'''

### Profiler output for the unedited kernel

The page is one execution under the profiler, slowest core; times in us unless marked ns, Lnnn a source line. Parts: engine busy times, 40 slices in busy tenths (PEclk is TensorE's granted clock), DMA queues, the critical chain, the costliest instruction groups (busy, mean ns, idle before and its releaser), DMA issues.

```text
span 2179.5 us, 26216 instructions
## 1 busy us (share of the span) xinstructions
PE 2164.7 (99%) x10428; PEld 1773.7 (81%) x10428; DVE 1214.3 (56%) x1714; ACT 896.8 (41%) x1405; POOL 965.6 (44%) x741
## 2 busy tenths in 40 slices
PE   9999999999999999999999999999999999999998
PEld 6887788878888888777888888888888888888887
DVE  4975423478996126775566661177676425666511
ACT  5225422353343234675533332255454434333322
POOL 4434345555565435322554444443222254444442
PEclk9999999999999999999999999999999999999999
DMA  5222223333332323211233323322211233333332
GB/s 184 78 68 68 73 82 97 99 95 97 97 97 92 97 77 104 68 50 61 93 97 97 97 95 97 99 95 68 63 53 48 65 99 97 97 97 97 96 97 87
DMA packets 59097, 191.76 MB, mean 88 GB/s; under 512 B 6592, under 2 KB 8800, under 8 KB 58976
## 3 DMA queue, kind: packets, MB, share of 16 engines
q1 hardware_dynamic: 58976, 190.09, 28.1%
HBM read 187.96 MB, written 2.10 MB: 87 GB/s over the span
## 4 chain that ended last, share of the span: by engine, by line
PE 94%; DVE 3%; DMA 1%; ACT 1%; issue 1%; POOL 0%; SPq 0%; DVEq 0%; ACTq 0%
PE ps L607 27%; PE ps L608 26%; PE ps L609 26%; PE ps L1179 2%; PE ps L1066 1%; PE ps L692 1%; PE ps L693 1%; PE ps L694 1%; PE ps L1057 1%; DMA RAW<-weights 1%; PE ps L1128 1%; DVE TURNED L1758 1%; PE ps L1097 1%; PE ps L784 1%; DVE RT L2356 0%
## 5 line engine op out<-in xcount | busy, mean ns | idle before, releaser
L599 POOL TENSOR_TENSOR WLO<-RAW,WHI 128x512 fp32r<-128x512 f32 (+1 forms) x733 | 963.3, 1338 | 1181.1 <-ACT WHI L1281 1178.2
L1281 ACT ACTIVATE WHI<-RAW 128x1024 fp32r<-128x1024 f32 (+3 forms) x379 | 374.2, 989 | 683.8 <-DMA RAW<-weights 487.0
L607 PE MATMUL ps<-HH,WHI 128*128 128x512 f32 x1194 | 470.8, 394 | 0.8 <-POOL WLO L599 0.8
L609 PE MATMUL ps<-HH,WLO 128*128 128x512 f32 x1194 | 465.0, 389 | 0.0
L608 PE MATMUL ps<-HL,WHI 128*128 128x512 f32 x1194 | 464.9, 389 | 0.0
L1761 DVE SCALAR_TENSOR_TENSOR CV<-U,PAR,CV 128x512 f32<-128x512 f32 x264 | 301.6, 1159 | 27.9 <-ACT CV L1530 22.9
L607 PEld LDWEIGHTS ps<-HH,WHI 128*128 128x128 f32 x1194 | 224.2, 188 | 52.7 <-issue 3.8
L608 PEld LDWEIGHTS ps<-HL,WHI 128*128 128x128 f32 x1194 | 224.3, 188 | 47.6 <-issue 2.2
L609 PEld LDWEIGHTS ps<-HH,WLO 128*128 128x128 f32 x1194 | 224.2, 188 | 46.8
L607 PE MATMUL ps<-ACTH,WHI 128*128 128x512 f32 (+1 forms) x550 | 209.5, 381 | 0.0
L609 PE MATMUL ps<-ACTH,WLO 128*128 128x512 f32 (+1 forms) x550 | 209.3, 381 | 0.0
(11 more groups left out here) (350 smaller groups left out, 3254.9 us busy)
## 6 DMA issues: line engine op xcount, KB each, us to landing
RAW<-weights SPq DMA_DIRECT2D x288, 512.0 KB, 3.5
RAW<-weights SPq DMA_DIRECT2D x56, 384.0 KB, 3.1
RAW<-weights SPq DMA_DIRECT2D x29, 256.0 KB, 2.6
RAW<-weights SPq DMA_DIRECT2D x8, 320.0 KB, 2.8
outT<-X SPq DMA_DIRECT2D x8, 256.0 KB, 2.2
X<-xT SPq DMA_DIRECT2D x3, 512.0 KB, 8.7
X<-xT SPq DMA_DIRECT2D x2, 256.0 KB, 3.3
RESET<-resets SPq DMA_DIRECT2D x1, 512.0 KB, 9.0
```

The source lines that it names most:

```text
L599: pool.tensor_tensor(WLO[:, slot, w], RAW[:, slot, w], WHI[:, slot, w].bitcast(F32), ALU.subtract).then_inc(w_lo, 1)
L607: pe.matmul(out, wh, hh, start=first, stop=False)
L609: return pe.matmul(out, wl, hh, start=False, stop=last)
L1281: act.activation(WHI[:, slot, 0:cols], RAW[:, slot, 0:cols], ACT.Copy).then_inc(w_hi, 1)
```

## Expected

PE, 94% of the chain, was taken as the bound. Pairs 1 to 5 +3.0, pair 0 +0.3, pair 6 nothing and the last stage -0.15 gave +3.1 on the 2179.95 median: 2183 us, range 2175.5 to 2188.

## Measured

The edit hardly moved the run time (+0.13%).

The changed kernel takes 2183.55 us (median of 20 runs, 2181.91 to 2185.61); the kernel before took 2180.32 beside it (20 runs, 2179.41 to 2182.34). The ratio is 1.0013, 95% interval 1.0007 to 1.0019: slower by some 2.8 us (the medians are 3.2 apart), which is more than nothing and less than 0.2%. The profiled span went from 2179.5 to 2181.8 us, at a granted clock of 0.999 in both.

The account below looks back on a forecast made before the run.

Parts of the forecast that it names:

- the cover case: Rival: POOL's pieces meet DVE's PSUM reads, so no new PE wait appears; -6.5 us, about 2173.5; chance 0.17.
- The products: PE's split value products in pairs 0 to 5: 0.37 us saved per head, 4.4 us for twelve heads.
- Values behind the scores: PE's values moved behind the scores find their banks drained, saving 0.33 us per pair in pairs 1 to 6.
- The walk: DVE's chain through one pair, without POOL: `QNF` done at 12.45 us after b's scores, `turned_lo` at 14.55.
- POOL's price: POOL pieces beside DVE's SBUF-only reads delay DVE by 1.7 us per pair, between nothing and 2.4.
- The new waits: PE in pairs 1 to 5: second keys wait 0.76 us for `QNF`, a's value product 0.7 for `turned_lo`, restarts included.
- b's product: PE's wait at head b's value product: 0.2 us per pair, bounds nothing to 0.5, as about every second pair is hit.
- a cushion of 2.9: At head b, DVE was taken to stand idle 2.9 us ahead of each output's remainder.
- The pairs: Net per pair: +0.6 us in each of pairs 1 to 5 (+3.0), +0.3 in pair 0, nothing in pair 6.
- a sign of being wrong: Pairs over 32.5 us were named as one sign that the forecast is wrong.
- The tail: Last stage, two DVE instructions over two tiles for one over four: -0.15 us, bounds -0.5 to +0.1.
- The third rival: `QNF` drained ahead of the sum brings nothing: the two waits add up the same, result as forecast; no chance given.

'''
'''

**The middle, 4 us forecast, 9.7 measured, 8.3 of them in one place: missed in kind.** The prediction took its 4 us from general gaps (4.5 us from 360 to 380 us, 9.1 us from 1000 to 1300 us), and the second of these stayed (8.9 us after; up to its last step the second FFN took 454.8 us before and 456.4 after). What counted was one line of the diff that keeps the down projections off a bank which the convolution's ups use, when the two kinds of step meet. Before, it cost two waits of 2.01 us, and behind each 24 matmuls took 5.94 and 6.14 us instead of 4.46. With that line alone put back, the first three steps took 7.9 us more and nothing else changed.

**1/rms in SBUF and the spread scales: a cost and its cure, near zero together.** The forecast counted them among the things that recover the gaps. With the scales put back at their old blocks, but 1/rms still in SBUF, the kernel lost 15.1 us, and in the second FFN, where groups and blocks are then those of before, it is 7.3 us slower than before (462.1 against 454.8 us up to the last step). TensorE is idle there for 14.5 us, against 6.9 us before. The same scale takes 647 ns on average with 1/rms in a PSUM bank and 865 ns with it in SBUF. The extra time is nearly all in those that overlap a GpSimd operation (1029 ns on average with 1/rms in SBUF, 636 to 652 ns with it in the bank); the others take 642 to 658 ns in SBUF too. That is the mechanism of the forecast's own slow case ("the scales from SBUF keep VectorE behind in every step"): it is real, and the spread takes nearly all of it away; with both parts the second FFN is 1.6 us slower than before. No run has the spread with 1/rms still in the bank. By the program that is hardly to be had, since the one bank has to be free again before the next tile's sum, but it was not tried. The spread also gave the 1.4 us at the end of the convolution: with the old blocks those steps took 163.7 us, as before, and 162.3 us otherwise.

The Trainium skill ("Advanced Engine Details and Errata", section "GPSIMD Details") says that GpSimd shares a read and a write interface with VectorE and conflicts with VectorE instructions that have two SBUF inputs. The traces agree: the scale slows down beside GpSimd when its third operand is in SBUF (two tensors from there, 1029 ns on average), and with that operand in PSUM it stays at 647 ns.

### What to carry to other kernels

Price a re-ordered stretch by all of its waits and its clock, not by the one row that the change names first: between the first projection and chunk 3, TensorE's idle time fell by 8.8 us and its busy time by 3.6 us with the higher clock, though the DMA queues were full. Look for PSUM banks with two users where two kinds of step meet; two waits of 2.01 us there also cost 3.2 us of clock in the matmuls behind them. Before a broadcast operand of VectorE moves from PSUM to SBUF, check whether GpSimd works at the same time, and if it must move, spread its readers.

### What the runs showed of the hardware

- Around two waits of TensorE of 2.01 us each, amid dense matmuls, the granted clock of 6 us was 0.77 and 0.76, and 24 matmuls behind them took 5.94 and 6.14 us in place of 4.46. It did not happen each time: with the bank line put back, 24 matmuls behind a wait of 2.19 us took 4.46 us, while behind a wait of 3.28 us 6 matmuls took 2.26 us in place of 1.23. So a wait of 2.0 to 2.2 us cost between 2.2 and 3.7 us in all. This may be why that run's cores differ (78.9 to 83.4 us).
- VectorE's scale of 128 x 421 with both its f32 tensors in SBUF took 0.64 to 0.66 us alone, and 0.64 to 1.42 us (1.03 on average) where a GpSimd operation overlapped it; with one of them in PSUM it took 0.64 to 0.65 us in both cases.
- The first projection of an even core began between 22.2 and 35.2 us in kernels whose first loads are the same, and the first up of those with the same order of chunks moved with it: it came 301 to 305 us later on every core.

'''

▸ **Work item**:
Beginning with the line containing "- a cushion" and ending with the line containing "- The tail: Last", extract those lines exactly from the listing above, and only those.

▸ **Result of the task**:
- a cushion of 2.9: At head b, DVE was taken to stand idle 2.9 us ahead of each output's remainder.
- The pairs: Net per pair: +0.6 us in each of pairs 1 to 5 (+3.0), +0.3 in pair 0, nothing in pair 6.
- a sign of being wrong: Pairs over 32.5 us were named as one sign that the forecast is wrong.
- The tail: Last stage, two DVE instructions over two tiles for one over four: -0.15 us, bounds -0.5 to +0.1.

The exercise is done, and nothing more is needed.